***** DATASET RECORDS *****

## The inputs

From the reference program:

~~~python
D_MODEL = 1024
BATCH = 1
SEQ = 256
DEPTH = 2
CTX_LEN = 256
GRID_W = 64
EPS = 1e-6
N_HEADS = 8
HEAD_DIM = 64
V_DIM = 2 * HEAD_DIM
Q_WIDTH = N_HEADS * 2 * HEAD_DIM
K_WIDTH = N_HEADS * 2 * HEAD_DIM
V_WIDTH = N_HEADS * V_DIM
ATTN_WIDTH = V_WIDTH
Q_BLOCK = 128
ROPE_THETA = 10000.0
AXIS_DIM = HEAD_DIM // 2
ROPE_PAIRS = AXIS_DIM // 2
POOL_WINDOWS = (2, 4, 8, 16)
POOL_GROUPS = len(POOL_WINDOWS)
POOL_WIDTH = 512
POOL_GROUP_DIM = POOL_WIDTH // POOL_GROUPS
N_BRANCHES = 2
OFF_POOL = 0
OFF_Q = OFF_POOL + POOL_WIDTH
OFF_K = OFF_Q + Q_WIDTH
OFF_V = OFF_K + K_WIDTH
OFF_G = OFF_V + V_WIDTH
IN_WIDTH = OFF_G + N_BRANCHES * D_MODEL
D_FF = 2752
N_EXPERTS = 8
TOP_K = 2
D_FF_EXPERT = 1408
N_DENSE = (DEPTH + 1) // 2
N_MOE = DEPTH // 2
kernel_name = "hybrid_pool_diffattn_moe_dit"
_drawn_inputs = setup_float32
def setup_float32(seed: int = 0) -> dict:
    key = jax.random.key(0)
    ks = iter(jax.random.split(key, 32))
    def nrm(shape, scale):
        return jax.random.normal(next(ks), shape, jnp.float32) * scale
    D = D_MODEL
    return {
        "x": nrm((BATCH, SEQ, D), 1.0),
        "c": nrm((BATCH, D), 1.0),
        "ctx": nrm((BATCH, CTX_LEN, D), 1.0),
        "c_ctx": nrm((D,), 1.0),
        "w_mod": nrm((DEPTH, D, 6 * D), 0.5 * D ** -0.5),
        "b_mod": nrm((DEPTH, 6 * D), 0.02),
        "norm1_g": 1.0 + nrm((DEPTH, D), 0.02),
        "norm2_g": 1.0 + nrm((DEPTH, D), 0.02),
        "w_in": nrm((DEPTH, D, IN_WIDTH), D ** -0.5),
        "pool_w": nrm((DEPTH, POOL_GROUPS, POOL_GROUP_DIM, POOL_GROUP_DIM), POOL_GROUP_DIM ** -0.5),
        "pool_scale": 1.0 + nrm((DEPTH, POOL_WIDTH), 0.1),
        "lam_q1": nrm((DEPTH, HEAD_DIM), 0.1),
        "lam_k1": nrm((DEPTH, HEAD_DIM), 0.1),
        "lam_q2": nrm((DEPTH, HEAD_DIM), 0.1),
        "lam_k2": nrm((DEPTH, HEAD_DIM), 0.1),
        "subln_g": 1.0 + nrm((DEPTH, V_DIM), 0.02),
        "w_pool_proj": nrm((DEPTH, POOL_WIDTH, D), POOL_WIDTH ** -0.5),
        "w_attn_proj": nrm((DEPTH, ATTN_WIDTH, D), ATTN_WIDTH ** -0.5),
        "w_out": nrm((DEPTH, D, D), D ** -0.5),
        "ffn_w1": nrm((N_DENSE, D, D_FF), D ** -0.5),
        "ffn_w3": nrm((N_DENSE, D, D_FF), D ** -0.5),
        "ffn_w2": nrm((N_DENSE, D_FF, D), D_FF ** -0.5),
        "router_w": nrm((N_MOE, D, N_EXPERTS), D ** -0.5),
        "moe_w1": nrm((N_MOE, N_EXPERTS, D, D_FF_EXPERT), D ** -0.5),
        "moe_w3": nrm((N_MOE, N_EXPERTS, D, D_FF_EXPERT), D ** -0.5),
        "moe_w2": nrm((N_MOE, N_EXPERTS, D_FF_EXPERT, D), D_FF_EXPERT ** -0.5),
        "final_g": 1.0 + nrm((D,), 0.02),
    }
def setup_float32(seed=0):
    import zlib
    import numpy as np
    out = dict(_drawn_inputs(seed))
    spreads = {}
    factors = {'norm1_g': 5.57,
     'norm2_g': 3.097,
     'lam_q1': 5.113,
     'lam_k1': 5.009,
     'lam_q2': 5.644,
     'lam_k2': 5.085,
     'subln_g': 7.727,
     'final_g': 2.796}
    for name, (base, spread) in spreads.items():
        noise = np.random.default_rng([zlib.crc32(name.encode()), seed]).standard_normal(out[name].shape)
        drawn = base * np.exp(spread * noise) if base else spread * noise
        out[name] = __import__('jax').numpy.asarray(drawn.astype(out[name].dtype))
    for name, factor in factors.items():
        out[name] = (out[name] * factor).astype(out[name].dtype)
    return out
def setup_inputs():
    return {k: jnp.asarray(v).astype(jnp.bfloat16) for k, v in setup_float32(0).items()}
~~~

*****

**TASK PROMPT**
Using the listing above, copy exactly the line that contains "POOL_WIDTH = 512", the line that contains "D_FF, D), D_FF", and each line that falls between them.

**ANSWER TO THIS PROBLEM**
POOL_WIDTH = 512
POOL_GROUP_DIM = POOL_WIDTH // POOL_GROUPS
N_BRANCHES = 2
OFF_POOL = 0
OFF_Q = OFF_POOL + POOL_WIDTH
OFF_K = OFF_Q + Q_WIDTH
OFF_V = OFF_K + K_WIDTH
OFF_G = OFF_V + V_WIDTH
IN_WIDTH = OFF_G + N_BRANCHES * D_MODEL
D_FF = 2752
N_EXPERTS = 8
TOP_K = 2
D_FF_EXPERT = 1408
N_DENSE = (DEPTH + 1) // 2
N_MOE = DEPTH // 2
kernel_name = "hybrid_pool_diffattn_moe_dit"
_drawn_inputs = setup_float32
def setup_float32(seed: int = 0) -> dict:
    key = jax.random.key(0)
    ks = iter(jax.random.split(key, 32))
    def nrm(shape, scale):
        return jax.random.normal(next(ks), shape, jnp.float32) * scale
    D = D_MODEL
    return {
        "x": nrm((BATCH, SEQ, D), 1.0),
        "c": nrm((BATCH, D), 1.0),
        "ctx": nrm((BATCH, CTX_LEN, D), 1.0),
        "c_ctx": nrm((D,), 1.0),
        "w_mod": nrm((DEPTH, D, 6 * D), 0.5 * D ** -0.5),
        "b_mod": nrm((DEPTH, 6 * D), 0.02),
        "norm1_g": 1.0 + nrm((DEPTH, D), 0.02),
        "norm2_g": 1.0 + nrm((DEPTH, D), 0.02),
        "w_in": nrm((DEPTH, D, IN_WIDTH), D ** -0.5),
        "pool_w": nrm((DEPTH, POOL_GROUPS, POOL_GROUP_DIM, POOL_GROUP_DIM), POOL_GROUP_DIM ** -0.5),
        "pool_scale": 1.0 + nrm((DEPTH, POOL_WIDTH), 0.1),
        "lam_q1": nrm((DEPTH, HEAD_DIM), 0.1),
        "lam_k1": nrm((DEPTH, HEAD_DIM), 0.1),
        "lam_q2": nrm((DEPTH, HEAD_DIM), 0.1),
        "lam_k2": nrm((DEPTH, HEAD_DIM), 0.1),
        "subln_g": 1.0 + nrm((DEPTH, V_DIM), 0.02),
        "w_pool_proj": nrm((DEPTH, POOL_WIDTH, D), POOL_WIDTH ** -0.5),
        "w_attn_proj": nrm((DEPTH, ATTN_WIDTH, D), ATTN_WIDTH ** -0.5),
        "w_out": nrm((DEPTH, D, D), D ** -0.5),
        "ffn_w1": nrm((N_DENSE, D, D_FF), D ** -0.5),
        "ffn_w3": nrm((N_DENSE, D, D_FF), D ** -0.5),
        "ffn_w2": nrm((N_DENSE, D_FF, D), D_FF ** -0.5),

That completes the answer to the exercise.